Material supplied Start Marker

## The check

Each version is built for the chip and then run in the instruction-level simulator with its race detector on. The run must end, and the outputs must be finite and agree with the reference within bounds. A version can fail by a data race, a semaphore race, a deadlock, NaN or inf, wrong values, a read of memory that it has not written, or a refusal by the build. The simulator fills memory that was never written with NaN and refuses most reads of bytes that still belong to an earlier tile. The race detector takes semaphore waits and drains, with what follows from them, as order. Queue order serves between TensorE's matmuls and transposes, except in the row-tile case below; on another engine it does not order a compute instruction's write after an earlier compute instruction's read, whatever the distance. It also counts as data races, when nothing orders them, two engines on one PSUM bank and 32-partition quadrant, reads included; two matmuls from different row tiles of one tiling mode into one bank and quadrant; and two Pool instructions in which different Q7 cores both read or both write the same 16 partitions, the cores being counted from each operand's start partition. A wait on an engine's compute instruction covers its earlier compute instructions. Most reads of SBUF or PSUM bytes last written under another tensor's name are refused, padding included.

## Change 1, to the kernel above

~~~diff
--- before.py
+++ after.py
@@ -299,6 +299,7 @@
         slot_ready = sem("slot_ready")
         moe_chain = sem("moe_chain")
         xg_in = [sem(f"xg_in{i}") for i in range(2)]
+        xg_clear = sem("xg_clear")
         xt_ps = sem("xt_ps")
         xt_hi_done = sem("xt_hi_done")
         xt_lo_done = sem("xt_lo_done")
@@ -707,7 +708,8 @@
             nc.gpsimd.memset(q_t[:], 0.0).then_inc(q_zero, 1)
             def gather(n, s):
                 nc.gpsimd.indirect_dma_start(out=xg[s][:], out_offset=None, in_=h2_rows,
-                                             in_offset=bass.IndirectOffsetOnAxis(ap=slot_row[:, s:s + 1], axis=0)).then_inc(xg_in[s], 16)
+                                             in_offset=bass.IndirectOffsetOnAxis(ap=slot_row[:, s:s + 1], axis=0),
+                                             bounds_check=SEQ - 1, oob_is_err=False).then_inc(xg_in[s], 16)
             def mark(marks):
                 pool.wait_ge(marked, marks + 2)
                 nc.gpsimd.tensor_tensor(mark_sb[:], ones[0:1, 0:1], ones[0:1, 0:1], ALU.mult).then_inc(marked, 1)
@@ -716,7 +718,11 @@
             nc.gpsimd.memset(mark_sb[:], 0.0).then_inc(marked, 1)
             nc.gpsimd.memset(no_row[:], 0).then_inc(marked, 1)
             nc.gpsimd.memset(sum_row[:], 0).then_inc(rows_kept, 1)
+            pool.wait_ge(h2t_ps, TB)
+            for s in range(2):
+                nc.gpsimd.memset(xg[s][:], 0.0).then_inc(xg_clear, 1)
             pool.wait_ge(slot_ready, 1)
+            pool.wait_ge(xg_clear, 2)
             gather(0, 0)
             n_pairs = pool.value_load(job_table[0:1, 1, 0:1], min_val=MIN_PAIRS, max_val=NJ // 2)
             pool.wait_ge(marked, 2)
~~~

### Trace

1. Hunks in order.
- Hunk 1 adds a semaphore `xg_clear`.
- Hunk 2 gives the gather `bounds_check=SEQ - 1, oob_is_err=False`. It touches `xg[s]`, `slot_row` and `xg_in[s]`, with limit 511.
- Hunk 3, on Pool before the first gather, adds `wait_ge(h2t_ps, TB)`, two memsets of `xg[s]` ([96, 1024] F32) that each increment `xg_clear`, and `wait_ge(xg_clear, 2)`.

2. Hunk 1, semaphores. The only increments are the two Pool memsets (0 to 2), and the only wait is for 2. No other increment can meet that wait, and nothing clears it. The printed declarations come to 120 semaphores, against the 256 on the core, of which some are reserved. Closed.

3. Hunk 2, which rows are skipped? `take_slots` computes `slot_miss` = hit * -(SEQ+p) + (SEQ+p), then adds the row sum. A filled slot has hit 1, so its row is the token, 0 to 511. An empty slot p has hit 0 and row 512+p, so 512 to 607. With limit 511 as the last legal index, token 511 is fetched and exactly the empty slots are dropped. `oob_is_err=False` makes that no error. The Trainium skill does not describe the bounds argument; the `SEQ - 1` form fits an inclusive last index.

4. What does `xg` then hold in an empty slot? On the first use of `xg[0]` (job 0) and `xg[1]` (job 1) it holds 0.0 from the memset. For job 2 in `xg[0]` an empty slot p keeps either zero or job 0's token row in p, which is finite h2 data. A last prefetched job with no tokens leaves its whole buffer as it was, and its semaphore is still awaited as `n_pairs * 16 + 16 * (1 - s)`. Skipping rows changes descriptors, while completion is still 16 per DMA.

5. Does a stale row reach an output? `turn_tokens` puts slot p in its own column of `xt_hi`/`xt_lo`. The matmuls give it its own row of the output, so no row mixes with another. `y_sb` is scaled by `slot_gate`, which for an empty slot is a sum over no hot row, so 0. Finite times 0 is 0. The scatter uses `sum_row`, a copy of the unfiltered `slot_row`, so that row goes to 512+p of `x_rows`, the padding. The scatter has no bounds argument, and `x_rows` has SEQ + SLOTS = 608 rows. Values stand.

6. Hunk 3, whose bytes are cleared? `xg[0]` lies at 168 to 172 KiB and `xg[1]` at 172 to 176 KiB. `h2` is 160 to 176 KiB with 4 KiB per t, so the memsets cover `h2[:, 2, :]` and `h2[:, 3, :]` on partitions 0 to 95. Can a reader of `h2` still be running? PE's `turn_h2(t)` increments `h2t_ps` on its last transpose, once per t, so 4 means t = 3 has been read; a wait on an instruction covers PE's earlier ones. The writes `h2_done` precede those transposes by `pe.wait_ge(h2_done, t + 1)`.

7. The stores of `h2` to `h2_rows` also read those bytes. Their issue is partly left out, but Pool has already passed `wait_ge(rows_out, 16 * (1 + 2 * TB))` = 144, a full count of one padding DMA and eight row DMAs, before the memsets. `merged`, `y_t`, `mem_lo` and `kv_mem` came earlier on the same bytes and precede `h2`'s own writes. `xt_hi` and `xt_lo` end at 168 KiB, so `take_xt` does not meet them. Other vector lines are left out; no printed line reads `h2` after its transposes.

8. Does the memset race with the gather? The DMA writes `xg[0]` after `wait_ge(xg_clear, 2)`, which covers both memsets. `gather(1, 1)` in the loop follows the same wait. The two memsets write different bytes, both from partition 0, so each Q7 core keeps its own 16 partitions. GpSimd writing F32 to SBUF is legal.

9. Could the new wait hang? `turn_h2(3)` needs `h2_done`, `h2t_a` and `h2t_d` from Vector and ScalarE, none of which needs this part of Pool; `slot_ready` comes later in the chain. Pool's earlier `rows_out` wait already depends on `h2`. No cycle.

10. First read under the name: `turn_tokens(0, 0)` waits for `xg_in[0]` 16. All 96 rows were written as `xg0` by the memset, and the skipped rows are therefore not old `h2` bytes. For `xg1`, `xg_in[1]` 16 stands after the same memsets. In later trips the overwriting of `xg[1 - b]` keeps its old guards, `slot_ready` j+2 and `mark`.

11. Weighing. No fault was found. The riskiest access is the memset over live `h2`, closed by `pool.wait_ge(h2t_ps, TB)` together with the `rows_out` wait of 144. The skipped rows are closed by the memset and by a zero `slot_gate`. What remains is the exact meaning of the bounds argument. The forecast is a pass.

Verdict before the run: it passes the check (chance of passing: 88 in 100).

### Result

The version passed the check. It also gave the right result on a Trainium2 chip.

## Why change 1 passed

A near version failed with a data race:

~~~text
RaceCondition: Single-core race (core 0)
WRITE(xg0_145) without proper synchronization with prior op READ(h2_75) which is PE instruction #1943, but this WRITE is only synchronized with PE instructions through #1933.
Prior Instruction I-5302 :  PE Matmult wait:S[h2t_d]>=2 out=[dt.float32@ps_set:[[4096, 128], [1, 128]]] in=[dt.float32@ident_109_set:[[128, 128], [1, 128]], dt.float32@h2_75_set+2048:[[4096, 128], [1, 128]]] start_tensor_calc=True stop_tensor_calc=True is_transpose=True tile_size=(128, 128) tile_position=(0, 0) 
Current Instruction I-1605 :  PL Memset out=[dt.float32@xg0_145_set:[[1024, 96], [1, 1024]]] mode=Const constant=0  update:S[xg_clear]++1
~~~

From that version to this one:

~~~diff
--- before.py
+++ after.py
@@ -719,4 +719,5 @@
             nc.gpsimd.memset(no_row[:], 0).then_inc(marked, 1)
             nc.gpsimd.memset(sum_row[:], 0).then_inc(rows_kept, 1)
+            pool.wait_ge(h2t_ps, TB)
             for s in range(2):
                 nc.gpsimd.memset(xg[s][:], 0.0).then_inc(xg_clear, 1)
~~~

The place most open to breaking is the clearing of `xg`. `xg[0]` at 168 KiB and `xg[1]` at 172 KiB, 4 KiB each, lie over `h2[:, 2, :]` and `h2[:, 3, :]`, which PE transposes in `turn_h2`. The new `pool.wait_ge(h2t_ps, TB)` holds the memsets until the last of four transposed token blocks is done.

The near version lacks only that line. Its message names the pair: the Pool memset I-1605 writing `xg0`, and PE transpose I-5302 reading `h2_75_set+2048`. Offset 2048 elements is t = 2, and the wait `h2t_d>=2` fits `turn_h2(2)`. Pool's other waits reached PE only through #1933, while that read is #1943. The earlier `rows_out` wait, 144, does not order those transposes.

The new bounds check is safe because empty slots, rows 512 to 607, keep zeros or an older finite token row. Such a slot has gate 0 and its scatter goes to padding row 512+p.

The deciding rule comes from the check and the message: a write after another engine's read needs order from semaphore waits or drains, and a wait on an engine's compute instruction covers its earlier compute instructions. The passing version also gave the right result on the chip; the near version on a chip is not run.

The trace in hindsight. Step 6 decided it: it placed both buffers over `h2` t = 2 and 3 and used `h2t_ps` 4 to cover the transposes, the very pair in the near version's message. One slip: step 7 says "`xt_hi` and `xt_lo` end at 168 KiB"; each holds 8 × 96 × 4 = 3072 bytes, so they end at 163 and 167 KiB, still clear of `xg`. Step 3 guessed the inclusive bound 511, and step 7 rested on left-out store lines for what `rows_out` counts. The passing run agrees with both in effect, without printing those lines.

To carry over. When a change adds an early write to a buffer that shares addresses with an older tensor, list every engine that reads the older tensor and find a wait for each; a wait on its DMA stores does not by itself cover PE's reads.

Material supplied End Marker

— What you are asked to do —
Copy back the listing above exactly, but only from the line with "pool.wait_ge(slot_ready, 1)" through the line with "3. Hunk 2, which", both ends included.

— Answer section —
             pool.wait_ge(slot_ready, 1)
+            pool.wait_ge(xg_clear, 2)
             gather(0, 0)
             n_pairs = pool.value_load(job_table[0:1, 1, 0:1], min_val=MIN_PAIRS, max_val=NJ // 2)
             pool.wait_ge(marked, 2)
~~~

### Trace

1. Hunks in order.
- Hunk 1 adds a semaphore `xg_clear`.
- Hunk 2 gives the gather `bounds_check=SEQ - 1, oob_is_err=False`. It touches `xg[s]`, `slot_row` and `xg_in[s]`, with limit 511.
- Hunk 3, on Pool before the first gather, adds `wait_ge(h2t_ps, TB)`, two memsets of `xg[s]` ([96, 1024] F32) that each increment `xg_clear`, and `wait_ge(xg_clear, 2)`.

2. Hunk 1, semaphores. The only increments are the two Pool memsets (0 to 2), and the only wait is for 2. No other increment can meet that wait, and nothing clears it. The printed declarations come to 120 semaphores, against the 256 on the core, of which some are reserved. Closed.

3. Hunk 2, which rows are skipped? `take_slots` computes `slot_miss` = hit * -(SEQ+p) + (SEQ+p), then adds the row sum. A filled slot has hit 1, so its row is the token, 0 to 511. An empty slot p has hit 0 and row 512+p, so 512 to 607. With limit 511 as the last legal index, token 511 is fetched and exactly the empty slots are dropped. `oob_is_err=False` makes that no error. The Trainium skill does not describe the bounds argument; the `SEQ - 1` form fits an inclusive last index.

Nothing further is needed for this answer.